#### EXERCISE INPUTS
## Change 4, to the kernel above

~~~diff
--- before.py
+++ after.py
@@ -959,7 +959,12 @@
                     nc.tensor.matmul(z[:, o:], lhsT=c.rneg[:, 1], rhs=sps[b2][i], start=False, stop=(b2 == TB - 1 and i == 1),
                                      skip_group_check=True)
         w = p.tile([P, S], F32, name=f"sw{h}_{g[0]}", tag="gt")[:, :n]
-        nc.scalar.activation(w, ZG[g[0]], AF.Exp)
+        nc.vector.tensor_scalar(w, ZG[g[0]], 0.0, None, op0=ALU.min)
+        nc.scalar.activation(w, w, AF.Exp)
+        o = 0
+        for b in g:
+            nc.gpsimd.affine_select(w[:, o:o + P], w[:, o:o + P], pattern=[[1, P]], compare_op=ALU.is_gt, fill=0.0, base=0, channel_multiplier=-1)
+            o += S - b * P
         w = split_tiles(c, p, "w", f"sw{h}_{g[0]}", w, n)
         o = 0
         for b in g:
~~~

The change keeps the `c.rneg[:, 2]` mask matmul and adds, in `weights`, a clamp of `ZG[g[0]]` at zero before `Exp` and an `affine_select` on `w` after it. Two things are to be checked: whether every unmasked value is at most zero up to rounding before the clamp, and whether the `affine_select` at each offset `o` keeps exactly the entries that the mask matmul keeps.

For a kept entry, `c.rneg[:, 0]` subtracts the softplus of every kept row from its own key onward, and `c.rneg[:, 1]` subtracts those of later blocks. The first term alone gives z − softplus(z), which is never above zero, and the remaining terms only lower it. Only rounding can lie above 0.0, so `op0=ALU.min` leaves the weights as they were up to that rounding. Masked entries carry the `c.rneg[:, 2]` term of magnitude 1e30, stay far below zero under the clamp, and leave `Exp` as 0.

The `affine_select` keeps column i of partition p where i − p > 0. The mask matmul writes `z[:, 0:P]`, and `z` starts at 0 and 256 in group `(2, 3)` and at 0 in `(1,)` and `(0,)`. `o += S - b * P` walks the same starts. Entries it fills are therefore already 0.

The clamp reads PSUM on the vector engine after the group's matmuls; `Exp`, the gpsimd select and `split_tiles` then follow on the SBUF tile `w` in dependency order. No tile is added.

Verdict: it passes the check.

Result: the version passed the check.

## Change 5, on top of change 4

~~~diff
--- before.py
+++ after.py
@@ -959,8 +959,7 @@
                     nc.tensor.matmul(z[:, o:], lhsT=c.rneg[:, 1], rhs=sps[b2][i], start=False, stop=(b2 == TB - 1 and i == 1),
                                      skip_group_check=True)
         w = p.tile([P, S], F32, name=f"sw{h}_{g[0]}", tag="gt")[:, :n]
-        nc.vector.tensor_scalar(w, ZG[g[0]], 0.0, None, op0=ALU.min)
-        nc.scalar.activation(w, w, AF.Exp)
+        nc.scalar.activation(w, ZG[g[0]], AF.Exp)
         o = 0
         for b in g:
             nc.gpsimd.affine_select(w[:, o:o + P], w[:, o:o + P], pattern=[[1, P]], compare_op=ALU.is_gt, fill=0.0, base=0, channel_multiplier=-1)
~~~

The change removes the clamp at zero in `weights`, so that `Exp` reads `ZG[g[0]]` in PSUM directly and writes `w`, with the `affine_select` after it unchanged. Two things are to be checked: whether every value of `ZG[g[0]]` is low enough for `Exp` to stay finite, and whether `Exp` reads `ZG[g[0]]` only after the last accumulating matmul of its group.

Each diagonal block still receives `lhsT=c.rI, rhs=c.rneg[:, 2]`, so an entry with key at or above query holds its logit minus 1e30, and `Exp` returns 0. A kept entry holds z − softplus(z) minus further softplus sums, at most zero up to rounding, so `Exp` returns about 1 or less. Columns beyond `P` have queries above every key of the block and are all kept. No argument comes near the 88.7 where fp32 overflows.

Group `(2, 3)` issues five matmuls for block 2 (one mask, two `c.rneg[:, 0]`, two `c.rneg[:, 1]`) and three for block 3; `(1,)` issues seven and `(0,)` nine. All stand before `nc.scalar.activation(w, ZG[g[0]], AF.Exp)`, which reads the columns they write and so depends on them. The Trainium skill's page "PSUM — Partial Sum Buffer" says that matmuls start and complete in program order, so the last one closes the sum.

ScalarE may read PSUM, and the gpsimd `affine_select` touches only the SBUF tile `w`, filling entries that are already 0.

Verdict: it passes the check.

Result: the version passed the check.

#### REQUIRED ACTION
If a line in the records above contains the word "None", copy it.

#### SOLUTION FOR THIS TASK
+        nc.vector.tensor_scalar(w, ZG[g[0]], 0.0, None, op0=ALU.min)
-        nc.vector.tensor_scalar(w, ZG[g[0]], 0.0, None, op0=ALU.min)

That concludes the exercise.